(Extracted data entries)

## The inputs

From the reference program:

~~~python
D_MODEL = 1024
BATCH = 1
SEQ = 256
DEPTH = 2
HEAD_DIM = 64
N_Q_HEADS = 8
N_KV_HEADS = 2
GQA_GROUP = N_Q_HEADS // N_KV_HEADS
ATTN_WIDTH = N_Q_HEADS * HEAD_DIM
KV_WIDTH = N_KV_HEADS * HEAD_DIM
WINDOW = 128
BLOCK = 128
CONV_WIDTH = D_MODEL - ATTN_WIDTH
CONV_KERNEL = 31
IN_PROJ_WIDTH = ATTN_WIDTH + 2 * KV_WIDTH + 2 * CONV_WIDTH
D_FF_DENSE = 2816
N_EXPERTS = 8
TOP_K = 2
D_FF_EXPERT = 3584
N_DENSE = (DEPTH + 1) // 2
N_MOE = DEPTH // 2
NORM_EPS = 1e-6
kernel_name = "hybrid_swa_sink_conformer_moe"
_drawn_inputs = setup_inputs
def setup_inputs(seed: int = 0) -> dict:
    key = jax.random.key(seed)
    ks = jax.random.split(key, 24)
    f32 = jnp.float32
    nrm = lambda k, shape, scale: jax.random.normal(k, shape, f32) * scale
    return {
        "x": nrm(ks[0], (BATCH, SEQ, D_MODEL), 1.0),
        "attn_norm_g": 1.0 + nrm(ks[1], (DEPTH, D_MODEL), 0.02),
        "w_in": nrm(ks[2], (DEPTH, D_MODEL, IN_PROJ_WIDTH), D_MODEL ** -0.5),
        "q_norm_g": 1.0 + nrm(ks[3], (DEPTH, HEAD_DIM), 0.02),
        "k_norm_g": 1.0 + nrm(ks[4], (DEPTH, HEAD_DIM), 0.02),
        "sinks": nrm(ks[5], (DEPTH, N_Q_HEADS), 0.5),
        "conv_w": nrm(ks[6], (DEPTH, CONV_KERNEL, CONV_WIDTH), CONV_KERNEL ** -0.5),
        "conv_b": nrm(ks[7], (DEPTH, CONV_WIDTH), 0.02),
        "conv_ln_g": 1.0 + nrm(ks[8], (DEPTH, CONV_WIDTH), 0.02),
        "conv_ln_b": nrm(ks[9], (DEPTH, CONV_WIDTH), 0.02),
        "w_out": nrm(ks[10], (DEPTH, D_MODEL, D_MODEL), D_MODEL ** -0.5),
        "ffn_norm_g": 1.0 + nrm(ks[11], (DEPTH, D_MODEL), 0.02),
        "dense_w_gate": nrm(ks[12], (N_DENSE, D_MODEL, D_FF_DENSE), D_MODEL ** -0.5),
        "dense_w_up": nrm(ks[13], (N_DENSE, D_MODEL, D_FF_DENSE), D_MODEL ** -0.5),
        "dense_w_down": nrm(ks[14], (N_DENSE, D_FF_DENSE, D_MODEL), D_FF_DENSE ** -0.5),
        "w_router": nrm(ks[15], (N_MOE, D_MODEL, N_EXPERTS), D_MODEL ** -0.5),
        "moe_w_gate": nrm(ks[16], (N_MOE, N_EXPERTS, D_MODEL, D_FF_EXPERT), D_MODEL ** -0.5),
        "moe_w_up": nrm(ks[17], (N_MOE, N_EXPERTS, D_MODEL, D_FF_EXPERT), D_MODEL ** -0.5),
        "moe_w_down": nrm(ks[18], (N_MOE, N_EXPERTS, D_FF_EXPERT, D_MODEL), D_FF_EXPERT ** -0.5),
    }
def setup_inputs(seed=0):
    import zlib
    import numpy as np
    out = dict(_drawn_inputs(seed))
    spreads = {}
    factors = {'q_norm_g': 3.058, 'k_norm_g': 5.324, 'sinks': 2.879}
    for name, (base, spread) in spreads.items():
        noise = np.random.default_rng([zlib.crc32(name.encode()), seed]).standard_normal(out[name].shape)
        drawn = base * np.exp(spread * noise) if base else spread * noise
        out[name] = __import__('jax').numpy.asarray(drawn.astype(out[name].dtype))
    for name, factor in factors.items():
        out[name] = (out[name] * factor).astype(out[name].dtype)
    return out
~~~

**Problem requirements**
Look above for the line with "ks = jax.random.split(key, 24)" and the line with "CONV_KERNEL, CONV_WIDTH), CONV_KERNEL", and reproduce exactly those two lines plus every line between, nothing more.

**Answer box**
    ks = jax.random.split(key, 24)
    f32 = jnp.float32
    nrm = lambda k, shape, scale: jax.random.normal(k, shape, f32) * scale
    return {
        "x": nrm(ks[0], (BATCH, SEQ, D_MODEL), 1.0),
        "attn_norm_g": 1.0 + nrm(ks[1], (DEPTH, D_MODEL), 0.02),
        "w_in": nrm(ks[2], (DEPTH, D_MODEL, IN_PROJ_WIDTH), D_MODEL ** -0.5),
        "q_norm_g": 1.0 + nrm(ks[3], (DEPTH, HEAD_DIM), 0.02),
        "k_norm_g": 1.0 + nrm(ks[4], (DEPTH, HEAD_DIM), 0.02),
        "sinks": nrm(ks[5], (DEPTH, N_Q_HEADS), 0.5),
        "conv_w": nrm(ks[6], (DEPTH, CONV_KERNEL, CONV_WIDTH), CONV_KERNEL ** -0.5),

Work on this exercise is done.